▶ [What is needed] Show each line from the records below in which the word "windows" occurs.

[Data entries]
================================

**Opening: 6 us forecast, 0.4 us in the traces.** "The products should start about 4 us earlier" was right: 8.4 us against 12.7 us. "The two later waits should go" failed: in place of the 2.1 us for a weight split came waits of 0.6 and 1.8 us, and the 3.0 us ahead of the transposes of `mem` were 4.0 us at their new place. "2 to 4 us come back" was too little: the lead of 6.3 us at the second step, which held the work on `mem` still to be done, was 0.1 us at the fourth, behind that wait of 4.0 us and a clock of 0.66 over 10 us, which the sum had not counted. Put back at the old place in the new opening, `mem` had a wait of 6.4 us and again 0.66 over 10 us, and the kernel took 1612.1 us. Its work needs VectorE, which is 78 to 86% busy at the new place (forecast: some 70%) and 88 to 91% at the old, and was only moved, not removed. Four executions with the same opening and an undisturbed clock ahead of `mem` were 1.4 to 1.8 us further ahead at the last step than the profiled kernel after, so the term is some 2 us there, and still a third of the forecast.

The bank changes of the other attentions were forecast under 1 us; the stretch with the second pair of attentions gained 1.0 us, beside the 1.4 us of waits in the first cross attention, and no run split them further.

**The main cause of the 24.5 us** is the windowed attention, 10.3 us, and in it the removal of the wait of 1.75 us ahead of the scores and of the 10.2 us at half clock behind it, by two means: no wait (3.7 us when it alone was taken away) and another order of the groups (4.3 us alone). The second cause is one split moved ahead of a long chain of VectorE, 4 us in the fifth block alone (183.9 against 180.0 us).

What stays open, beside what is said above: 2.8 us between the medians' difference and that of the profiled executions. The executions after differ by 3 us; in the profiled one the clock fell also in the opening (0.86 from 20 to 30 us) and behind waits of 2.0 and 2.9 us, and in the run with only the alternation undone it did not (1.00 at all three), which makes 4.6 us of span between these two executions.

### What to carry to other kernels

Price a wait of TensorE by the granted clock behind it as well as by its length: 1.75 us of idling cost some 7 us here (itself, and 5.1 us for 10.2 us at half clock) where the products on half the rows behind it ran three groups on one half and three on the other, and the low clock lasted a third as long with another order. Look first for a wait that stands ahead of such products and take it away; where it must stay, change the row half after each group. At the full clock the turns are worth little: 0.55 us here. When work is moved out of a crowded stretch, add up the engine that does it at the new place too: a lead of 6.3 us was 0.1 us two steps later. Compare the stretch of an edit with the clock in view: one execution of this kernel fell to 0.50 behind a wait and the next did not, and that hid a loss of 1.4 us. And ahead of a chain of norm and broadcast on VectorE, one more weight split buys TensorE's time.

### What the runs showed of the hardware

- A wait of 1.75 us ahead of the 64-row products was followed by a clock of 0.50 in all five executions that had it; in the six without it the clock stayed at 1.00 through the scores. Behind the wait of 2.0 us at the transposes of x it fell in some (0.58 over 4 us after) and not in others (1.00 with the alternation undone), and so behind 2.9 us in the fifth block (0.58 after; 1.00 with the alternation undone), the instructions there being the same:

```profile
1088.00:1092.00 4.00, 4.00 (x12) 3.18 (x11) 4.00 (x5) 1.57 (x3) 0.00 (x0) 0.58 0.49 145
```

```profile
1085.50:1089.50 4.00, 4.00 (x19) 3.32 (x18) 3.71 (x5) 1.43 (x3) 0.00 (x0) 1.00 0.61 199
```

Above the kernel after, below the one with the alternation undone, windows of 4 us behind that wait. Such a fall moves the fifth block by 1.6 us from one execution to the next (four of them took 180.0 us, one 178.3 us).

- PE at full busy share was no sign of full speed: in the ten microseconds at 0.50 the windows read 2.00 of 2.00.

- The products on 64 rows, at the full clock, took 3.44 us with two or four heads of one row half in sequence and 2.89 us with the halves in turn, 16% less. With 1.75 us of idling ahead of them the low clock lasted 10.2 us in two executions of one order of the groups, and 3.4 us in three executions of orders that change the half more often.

================================

▶ [Exercise answer]
Above the kernel after, below the one with the alternation undone, windows of 4 us behind that wait. Such a fall moves the fifth block by 1.6 us from one execution to the next (four of them took 180.0 us, one 178.3 us).
- PE at full busy share was no sign of full speed: in the ten microseconds at 0.50 the windows read 2.00 of 2.00.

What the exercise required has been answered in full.